* **YOUR OBJECTIVE**:
Go through the data below. List every line that holds the word "osum".

* **SUPPLIED ENTRIES**:
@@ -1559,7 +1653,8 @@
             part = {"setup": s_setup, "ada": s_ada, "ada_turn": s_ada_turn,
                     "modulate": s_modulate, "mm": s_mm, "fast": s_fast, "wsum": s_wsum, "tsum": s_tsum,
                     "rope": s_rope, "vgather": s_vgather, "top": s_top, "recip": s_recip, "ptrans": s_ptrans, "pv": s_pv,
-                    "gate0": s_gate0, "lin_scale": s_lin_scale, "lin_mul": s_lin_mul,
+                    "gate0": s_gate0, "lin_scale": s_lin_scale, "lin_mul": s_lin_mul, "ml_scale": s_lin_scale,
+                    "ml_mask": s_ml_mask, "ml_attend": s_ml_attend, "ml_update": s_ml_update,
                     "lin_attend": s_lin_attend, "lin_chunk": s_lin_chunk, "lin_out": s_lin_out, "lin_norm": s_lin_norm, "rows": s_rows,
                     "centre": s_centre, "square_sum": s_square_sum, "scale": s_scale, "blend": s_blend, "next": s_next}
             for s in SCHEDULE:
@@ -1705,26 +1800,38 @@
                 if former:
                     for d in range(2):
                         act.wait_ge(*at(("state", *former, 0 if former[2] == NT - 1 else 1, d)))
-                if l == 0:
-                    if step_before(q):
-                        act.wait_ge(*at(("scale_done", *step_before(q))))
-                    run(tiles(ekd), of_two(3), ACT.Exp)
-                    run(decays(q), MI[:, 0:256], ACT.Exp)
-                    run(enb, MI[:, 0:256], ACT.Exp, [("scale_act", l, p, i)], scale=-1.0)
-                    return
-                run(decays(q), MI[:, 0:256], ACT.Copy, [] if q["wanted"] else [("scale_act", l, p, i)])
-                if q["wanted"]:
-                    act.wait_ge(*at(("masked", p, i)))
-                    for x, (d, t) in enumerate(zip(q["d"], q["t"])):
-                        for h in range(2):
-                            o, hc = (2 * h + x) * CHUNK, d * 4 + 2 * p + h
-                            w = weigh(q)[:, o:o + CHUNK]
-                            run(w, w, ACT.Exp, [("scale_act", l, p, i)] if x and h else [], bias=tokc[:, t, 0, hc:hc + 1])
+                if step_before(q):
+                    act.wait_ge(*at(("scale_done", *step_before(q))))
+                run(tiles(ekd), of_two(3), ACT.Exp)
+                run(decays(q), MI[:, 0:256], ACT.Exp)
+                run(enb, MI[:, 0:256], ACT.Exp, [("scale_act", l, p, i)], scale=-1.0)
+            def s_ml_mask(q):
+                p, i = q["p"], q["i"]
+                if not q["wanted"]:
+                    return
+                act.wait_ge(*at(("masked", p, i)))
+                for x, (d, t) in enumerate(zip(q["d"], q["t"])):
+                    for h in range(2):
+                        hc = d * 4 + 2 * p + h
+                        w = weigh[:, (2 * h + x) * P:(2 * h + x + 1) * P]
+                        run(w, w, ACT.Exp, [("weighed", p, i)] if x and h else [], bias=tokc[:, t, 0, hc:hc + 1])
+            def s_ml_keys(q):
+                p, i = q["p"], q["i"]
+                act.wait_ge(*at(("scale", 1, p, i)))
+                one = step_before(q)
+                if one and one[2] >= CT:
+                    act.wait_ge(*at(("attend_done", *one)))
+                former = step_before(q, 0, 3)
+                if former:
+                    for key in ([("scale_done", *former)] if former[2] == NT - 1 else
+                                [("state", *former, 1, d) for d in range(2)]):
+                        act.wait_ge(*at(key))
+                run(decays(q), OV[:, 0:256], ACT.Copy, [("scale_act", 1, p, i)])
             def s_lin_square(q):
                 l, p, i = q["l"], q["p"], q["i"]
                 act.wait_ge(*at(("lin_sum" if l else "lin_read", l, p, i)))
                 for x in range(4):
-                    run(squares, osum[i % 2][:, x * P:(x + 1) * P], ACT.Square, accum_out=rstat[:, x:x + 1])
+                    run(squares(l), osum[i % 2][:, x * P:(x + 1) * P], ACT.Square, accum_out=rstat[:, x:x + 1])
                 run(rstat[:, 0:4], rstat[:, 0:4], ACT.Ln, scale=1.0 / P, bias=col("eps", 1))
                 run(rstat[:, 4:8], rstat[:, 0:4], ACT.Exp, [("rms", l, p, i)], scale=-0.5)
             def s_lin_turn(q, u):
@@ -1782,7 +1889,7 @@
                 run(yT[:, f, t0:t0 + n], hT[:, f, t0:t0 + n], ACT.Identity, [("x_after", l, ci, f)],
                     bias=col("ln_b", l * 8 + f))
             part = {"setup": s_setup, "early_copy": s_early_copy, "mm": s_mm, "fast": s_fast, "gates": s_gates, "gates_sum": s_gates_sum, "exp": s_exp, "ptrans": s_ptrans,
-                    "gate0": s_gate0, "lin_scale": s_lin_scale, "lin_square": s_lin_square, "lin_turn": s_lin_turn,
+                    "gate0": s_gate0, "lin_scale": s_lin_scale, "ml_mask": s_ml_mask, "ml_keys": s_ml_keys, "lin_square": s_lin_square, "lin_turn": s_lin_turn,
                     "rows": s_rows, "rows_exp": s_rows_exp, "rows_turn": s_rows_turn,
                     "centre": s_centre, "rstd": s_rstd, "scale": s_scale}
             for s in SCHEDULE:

* **RESPONSE TO THE EXERCISE**:
-                    run(squares, osum[i % 2][:, x * P:(x + 1) * P], ACT.Square, accum_out=rstat[:, x:x + 1])
+                    run(squares(l), osum[i % 2][:, x * P:(x + 1) * P], ACT.Square, accum_out=rstat[:, x:x + 1])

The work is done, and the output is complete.